BEGIN

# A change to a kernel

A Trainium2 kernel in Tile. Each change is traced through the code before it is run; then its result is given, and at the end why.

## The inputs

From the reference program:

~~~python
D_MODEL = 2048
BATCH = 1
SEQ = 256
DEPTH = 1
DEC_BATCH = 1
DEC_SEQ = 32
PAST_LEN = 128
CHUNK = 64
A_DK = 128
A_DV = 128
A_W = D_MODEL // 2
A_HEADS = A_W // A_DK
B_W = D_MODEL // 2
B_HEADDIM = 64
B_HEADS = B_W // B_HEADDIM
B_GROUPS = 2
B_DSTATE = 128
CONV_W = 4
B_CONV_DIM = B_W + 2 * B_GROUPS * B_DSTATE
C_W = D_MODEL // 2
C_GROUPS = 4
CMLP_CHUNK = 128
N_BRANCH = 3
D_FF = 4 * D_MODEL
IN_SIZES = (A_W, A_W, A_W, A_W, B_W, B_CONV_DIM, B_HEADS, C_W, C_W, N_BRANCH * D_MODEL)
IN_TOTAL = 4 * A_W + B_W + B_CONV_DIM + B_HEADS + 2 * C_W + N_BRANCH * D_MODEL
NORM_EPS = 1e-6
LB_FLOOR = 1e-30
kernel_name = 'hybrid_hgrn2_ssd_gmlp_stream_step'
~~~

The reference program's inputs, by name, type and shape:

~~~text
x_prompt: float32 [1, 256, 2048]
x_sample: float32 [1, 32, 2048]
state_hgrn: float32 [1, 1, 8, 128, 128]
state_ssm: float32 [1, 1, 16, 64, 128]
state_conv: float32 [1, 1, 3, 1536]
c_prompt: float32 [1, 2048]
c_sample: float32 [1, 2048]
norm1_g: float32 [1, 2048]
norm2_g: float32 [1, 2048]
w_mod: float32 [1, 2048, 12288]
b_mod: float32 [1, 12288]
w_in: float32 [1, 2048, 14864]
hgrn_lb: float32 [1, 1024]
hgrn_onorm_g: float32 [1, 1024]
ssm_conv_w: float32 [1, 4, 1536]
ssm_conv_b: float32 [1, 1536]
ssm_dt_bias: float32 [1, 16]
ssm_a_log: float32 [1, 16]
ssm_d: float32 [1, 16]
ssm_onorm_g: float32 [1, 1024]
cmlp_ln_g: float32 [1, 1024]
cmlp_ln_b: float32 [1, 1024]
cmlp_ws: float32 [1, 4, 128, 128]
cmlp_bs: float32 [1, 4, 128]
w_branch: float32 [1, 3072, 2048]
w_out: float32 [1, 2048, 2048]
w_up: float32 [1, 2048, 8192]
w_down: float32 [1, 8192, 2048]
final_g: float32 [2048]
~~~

END

- ABOUT THIS EXERCISE:
What is needed is an exact copy of all the data above.

- COMPLETED TASK:
# A change to a kernel

A Trainium2 kernel in Tile. Each change is traced through the code before it is run; then its result is given, and at the end why.

## The inputs

From the reference program:

~~~python
D_MODEL = 2048
BATCH = 1
SEQ = 256
DEPTH = 1
DEC_BATCH = 1
DEC_SEQ = 32
PAST_LEN = 128
CHUNK = 64
A_DK = 128
A_DV = 128
A_W = D_MODEL // 2
A_HEADS = A_W // A_DK
B_W = D_MODEL // 2
B_HEADDIM = 64
B_HEADS = B_W // B_HEADDIM
B_GROUPS = 2
B_DSTATE = 128
CONV_W = 4
B_CONV_DIM = B_W + 2 * B_GROUPS * B_DSTATE
C_W = D_MODEL // 2
C_GROUPS = 4
CMLP_CHUNK = 128
N_BRANCH = 3
D_FF = 4 * D_MODEL
IN_SIZES = (A_W, A_W, A_W, A_W, B_W, B_CONV_DIM, B_HEADS, C_W, C_W, N_BRANCH * D_MODEL)
IN_TOTAL = 4 * A_W + B_W + B_CONV_DIM + B_HEADS + 2 * C_W + N_BRANCH * D_MODEL
NORM_EPS = 1e-6
LB_FLOOR = 1e-30
kernel_name = 'hybrid_hgrn2_ssd_gmlp_stream_step'
~~~

The reference program's inputs, by name, type and shape:

~~~text
x_prompt: float32 [1, 256, 2048]
x_sample: float32 [1, 32, 2048]
state_hgrn: float32 [1, 1, 8, 128, 128]
state_ssm: float32 [1, 1, 16, 64, 128]
state_conv: float32 [1, 1, 3, 1536]
c_prompt: float32 [1, 2048]
c_sample: float32 [1, 2048]
norm1_g: float32 [1, 2048]
norm2_g: float32 [1, 2048]
w_mod: float32 [1, 2048, 12288]
b_mod: float32 [1, 12288]
w_in: float32 [1, 2048, 14864]
hgrn_lb: float32 [1, 1024]
hgrn_onorm_g: float32 [1, 1024]
ssm_conv_w: float32 [1, 4, 1536]
ssm_conv_b: float32 [1, 1536]
ssm_dt_bias: float32 [1, 16]
ssm_a_log: float32 [1, 16]
ssm_d: float32 [1, 16]
ssm_onorm_g: float32 [1, 1024]
cmlp_ln_g: float32 [1, 1024]
cmlp_ln_b: float32 [1, 1024]
cmlp_ws: float32 [1, 4, 128, 128]
cmlp_bs: float32 [1, 4, 128]
w_branch: float32 [1, 3072, 2048]
w_out: float32 [1, 2048, 2048]
w_up: float32 [1, 2048, 8192]
w_down: float32 [1, 8192, 2048]
final_g: float32 [2048]
~~~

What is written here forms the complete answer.